→ **Exercise**: Lines to restate from the data below: from the one containing "4. Can Pool" to the one containing "7. Operand legality", both included. Give them again exactly, and only them.

→ **Record extracts**:
◇ ◇ ◇ ◇ ◇

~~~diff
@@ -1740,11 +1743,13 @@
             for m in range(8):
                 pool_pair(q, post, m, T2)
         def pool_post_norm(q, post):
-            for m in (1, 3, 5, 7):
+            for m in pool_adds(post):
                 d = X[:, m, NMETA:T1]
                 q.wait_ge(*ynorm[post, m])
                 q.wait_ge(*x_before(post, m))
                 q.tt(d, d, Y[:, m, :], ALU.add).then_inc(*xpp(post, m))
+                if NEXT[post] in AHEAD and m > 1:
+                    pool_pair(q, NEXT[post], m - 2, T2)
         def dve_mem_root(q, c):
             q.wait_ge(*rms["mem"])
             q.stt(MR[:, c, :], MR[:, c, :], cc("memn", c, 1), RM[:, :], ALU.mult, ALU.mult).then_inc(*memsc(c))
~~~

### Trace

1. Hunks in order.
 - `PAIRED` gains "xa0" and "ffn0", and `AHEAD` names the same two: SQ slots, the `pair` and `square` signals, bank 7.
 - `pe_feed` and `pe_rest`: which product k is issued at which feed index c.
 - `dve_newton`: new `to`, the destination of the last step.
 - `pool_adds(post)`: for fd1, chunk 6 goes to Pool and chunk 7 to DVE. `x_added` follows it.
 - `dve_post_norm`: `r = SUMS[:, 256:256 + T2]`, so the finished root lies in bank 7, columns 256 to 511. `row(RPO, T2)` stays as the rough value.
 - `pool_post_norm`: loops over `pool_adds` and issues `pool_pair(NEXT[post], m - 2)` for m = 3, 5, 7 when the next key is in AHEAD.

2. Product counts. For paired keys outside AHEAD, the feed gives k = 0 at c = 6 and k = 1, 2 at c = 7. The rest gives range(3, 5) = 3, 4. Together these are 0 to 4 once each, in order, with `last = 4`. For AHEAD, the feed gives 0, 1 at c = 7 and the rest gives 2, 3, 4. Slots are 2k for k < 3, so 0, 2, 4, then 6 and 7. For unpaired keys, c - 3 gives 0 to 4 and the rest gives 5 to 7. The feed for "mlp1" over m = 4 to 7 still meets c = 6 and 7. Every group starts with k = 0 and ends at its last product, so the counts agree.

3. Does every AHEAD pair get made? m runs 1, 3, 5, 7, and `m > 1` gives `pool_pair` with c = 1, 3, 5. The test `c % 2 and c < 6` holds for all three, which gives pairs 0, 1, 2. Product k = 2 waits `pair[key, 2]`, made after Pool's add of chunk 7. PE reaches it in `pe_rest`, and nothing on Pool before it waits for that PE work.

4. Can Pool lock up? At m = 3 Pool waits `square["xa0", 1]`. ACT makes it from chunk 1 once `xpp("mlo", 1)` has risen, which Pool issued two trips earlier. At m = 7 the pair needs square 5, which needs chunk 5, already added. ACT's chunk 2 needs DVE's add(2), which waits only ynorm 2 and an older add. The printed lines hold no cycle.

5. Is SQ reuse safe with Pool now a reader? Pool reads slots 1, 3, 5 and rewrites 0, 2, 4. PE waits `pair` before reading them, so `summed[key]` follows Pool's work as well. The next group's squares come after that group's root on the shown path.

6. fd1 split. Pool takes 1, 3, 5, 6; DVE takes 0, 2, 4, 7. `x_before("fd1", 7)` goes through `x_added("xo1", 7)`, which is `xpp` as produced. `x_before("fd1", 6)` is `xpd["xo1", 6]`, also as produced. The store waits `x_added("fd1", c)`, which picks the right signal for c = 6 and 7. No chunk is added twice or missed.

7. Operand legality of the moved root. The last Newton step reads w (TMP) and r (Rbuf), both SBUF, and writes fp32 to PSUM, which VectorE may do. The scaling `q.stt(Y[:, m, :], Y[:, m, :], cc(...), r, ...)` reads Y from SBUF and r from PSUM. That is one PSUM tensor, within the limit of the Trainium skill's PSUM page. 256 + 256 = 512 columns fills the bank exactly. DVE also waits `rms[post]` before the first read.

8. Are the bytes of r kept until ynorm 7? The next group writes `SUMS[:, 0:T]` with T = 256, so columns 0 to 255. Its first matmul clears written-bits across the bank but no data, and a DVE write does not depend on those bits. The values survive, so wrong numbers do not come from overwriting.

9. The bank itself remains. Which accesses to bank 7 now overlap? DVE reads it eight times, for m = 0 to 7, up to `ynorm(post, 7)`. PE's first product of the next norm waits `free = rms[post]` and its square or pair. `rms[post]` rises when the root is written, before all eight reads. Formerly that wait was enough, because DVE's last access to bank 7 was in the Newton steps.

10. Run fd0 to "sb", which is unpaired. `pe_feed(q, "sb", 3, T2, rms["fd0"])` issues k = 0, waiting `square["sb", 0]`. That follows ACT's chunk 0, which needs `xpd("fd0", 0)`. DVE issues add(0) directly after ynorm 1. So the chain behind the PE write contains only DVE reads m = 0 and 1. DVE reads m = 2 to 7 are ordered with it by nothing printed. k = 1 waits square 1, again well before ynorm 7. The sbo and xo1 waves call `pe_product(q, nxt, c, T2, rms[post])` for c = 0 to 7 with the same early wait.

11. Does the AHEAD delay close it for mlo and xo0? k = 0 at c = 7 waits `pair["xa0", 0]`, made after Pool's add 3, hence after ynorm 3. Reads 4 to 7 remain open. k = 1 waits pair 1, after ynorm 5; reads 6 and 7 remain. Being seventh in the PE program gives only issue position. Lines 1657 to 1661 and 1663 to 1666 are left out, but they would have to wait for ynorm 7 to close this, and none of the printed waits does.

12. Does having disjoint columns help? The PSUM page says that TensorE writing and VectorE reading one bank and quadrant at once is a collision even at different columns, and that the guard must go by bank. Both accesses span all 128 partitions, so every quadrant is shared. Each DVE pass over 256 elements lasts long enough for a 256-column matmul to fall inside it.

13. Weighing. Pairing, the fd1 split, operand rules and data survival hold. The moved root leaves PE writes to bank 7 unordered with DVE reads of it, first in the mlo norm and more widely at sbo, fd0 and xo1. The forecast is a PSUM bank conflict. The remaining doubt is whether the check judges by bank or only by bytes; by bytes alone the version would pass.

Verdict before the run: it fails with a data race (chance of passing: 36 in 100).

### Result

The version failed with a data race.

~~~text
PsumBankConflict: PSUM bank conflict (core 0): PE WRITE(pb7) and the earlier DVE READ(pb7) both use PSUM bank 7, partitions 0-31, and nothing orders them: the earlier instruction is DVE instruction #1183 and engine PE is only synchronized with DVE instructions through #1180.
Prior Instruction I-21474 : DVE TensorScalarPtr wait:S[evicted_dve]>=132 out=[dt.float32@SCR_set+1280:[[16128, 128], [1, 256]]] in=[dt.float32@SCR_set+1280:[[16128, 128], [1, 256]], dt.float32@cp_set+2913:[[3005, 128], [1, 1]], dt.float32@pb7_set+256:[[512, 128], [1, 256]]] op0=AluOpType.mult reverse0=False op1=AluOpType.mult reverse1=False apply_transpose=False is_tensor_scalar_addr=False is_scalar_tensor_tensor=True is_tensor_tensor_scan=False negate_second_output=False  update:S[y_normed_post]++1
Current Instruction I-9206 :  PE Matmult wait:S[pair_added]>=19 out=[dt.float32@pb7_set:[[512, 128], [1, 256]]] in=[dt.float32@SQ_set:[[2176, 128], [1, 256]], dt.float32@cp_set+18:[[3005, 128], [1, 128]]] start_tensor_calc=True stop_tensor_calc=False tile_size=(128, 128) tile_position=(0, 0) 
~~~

◇ ◇ ◇ ◇ ◇

→ **Response to this exercise**:
4. Can Pool lock up? At m = 3 Pool waits `square["xa0", 1]`. ACT makes it from chunk 1 once `xpp("mlo", 1)` has risen, which Pool issued two trips earlier. At m = 7 the pair needs square 5, which needs chunk 5, already added. ACT's chunk 2 needs DVE's add(2), which waits only ynorm 2 and an older add. The printed lines hold no cycle.

5. Is SQ reuse safe with Pool now a reader? Pool reads slots 1, 3, 5 and rewrites 0, 2, 4. PE waits `pair` before reading them, so `summed[key]` follows Pool's work as well. The next group's squares come after that group's root on the shown path.

6. fd1 split. Pool takes 1, 3, 5, 6; DVE takes 0, 2, 4, 7. `x_before("fd1", 7)` goes through `x_added("xo1", 7)`, which is `xpp` as produced. `x_before("fd1", 6)` is `xpd["xo1", 6]`, also as produced. The store waits `x_added("fd1", c)`, which picks the right signal for c = 6 and 7. No chunk is added twice or missed.

7. Operand legality of the moved root. The last Newton step reads w (TMP) and r (Rbuf), both SBUF, and writes fp32 to PSUM, which VectorE may do. The scaling `q.stt(Y[:, m, :], Y[:, m, :], cc(...), r, ...)` reads Y from SBUF and r from PSUM. That is one PSUM tensor, within the limit of the Trainium skill's PSUM page. 256 + 256 = 512 columns fills the bank exactly. DVE also waits `rms[post]` before the first read.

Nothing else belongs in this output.